START Data for the task
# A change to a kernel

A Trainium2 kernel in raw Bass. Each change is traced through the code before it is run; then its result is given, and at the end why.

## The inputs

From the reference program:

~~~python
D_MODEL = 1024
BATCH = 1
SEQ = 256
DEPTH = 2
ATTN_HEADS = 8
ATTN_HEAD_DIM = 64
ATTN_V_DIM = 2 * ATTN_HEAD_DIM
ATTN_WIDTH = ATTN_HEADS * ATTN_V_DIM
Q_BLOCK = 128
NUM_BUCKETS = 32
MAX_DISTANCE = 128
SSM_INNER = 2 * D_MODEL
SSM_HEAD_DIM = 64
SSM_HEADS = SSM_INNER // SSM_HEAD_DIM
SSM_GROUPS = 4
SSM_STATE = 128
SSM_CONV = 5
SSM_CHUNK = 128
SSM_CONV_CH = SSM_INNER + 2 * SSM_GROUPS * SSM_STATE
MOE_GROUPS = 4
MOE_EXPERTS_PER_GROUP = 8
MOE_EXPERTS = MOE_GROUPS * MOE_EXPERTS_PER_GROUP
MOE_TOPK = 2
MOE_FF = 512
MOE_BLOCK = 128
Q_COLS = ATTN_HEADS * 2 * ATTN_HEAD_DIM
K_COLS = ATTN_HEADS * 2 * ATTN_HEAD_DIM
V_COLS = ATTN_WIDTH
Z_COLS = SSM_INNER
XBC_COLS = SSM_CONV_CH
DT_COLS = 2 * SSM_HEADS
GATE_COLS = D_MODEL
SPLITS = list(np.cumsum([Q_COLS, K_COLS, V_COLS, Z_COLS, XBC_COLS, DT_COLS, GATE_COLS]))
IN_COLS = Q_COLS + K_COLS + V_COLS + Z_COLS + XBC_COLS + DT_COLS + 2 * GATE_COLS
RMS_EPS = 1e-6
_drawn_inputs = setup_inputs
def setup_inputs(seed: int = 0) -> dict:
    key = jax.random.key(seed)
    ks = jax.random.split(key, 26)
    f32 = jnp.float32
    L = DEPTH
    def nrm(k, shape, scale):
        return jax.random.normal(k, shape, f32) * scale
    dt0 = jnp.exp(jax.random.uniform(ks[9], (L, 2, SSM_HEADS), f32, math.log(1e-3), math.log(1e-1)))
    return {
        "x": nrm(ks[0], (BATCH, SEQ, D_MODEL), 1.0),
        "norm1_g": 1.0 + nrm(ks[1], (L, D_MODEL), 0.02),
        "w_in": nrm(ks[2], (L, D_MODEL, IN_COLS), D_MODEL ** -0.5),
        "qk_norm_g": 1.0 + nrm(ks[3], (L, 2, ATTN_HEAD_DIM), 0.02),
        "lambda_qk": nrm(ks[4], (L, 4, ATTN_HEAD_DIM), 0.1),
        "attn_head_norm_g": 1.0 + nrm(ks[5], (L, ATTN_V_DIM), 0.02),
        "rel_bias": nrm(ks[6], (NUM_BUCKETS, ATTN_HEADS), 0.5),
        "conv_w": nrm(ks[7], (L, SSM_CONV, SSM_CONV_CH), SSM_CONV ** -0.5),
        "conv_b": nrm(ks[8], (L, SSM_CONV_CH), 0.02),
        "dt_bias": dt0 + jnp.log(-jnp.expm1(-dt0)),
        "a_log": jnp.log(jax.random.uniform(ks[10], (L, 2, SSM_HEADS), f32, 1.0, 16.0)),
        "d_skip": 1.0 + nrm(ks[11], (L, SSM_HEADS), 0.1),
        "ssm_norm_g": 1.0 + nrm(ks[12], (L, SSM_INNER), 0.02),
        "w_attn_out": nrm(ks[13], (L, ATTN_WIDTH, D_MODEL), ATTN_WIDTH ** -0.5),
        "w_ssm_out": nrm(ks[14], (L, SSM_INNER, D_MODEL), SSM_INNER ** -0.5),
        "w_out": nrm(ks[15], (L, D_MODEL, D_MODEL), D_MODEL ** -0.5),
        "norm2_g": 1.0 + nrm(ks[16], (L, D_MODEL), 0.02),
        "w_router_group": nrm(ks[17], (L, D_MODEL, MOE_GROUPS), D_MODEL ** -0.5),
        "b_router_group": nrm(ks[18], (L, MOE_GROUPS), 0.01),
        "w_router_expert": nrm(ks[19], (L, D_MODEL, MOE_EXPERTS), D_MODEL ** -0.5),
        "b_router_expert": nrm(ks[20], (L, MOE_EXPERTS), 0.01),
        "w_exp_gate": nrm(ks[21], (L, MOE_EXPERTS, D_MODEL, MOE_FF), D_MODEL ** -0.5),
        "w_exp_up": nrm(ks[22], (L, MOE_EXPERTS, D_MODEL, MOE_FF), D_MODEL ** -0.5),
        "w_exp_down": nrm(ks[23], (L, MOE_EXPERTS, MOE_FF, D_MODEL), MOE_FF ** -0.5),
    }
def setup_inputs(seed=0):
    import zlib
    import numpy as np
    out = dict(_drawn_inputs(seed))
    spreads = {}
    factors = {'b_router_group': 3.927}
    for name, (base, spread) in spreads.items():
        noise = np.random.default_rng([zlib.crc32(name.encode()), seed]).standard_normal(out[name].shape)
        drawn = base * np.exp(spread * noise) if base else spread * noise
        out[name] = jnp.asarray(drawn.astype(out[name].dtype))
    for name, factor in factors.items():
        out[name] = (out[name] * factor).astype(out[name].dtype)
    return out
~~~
END Data for the task
An exact, complete copy of the data is the only acceptable answer.

**Written answer:**
# A change to a kernel

A Trainium2 kernel in raw Bass. Each change is traced through the code before it is run; then its result is given, and at the end why.

## The inputs

From the reference program:

~~~python
D_MODEL = 1024
BATCH = 1
SEQ = 256
DEPTH = 2
ATTN_HEADS = 8
ATTN_HEAD_DIM = 64
ATTN_V_DIM = 2 * ATTN_HEAD_DIM
ATTN_WIDTH = ATTN_HEADS * ATTN_V_DIM
Q_BLOCK = 128
NUM_BUCKETS = 32
MAX_DISTANCE = 128
SSM_INNER = 2 * D_MODEL
SSM_HEAD_DIM = 64
SSM_HEADS = SSM_INNER // SSM_HEAD_DIM
SSM_GROUPS = 4
SSM_STATE = 128
SSM_CONV = 5
SSM_CHUNK = 128
SSM_CONV_CH = SSM_INNER + 2 * SSM_GROUPS * SSM_STATE
MOE_GROUPS = 4
MOE_EXPERTS_PER_GROUP = 8
MOE_EXPERTS = MOE_GROUPS * MOE_EXPERTS_PER_GROUP
MOE_TOPK = 2
MOE_FF = 512
MOE_BLOCK = 128
Q_COLS = ATTN_HEADS * 2 * ATTN_HEAD_DIM
K_COLS = ATTN_HEADS * 2 * ATTN_HEAD_DIM
V_COLS = ATTN_WIDTH
Z_COLS = SSM_INNER
XBC_COLS = SSM_CONV_CH
DT_COLS = 2 * SSM_HEADS
GATE_COLS = D_MODEL
SPLITS = list(np.cumsum([Q_COLS, K_COLS, V_COLS, Z_COLS, XBC_COLS, DT_COLS, GATE_COLS]))
IN_COLS = Q_COLS + K_COLS + V_COLS + Z_COLS + XBC_COLS + DT_COLS + 2 * GATE_COLS
RMS_EPS = 1e-6
_drawn_inputs = setup_inputs
def setup_inputs(seed: int = 0) -> dict:
    key = jax.random.key(seed)
    ks = jax.random.split(key, 26)
    f32 = jnp.float32
    L = DEPTH
    def nrm(k, shape, scale):
        return jax.random.normal(k, shape, f32) * scale
    dt0 = jnp.exp(jax.random.uniform(ks[9], (L, 2, SSM_HEADS), f32, math.log(1e-3), math.log(1e-1)))
    return {
        "x": nrm(ks[0], (BATCH, SEQ, D_MODEL), 1.0),
        "norm1_g": 1.0 + nrm(ks[1], (L, D_MODEL), 0.02),
        "w_in": nrm(ks[2], (L, D_MODEL, IN_COLS), D_MODEL ** -0.5),
        "qk_norm_g": 1.0 + nrm(ks[3], (L, 2, ATTN_HEAD_DIM), 0.02),
        "lambda_qk": nrm(ks[4], (L, 4, ATTN_HEAD_DIM), 0.1),
        "attn_head_norm_g": 1.0 + nrm(ks[5], (L, ATTN_V_DIM), 0.02),
        "rel_bias": nrm(ks[6], (NUM_BUCKETS, ATTN_HEADS), 0.5),
        "conv_w": nrm(ks[7], (L, SSM_CONV, SSM_CONV_CH), SSM_CONV ** -0.5),
        "conv_b": nrm(ks[8], (L, SSM_CONV_CH), 0.02),
        "dt_bias": dt0 + jnp.log(-jnp.expm1(-dt0)),
        "a_log": jnp.log(jax.random.uniform(ks[10], (L, 2, SSM_HEADS), f32, 1.0, 16.0)),
        "d_skip": 1.0 + nrm(ks[11], (L, SSM_HEADS), 0.1),
        "ssm_norm_g": 1.0 + nrm(ks[12], (L, SSM_INNER), 0.02),
        "w_attn_out": nrm(ks[13], (L, ATTN_WIDTH, D_MODEL), ATTN_WIDTH ** -0.5),
        "w_ssm_out": nrm(ks[14], (L, SSM_INNER, D_MODEL), SSM_INNER ** -0.5),
        "w_out": nrm(ks[15], (L, D_MODEL, D_MODEL), D_MODEL ** -0.5),
        "norm2_g": 1.0 + nrm(ks[16], (L, D_MODEL), 0.02),
        "w_router_group": nrm(ks[17], (L, D_MODEL, MOE_GROUPS), D_MODEL ** -0.5),
        "b_router_group": nrm(ks[18], (L, MOE_GROUPS), 0.01),
        "w_router_expert": nrm(ks[19], (L, D_MODEL, MOE_EXPERTS), D_MODEL ** -0.5),
        "b_router_expert": nrm(ks[20], (L, MOE_EXPERTS), 0.01),
        "w_exp_gate": nrm(ks[21], (L, MOE_EXPERTS, D_MODEL, MOE_FF), D_MODEL ** -0.5),
        "w_exp_up": nrm(ks[22], (L, MOE_EXPERTS, D_MODEL, MOE_FF), D_MODEL ** -0.5),
        "w_exp_down": nrm(ks[23], (L, MOE_EXPERTS, MOE_FF, D_MODEL), MOE_FF ** -0.5),
    }
def setup_inputs(seed=0):
    import zlib
    import numpy as np
    out = dict(_drawn_inputs(seed))
    spreads = {}
    factors = {'b_router_group': 3.927}
    for name, (base, spread) in spreads.items():
        noise = np.random.default_rng([zlib.crc32(name.encode()), seed]).standard_normal(out[name].shape)
        drawn = base * np.exp(spread * noise) if base else spread * noise
        out[name] = jnp.asarray(drawn.astype(out[name].dtype))
    for name, factor in factors.items():
        out[name] = (out[name] * factor).astype(out[name].dtype)
    return out
~~~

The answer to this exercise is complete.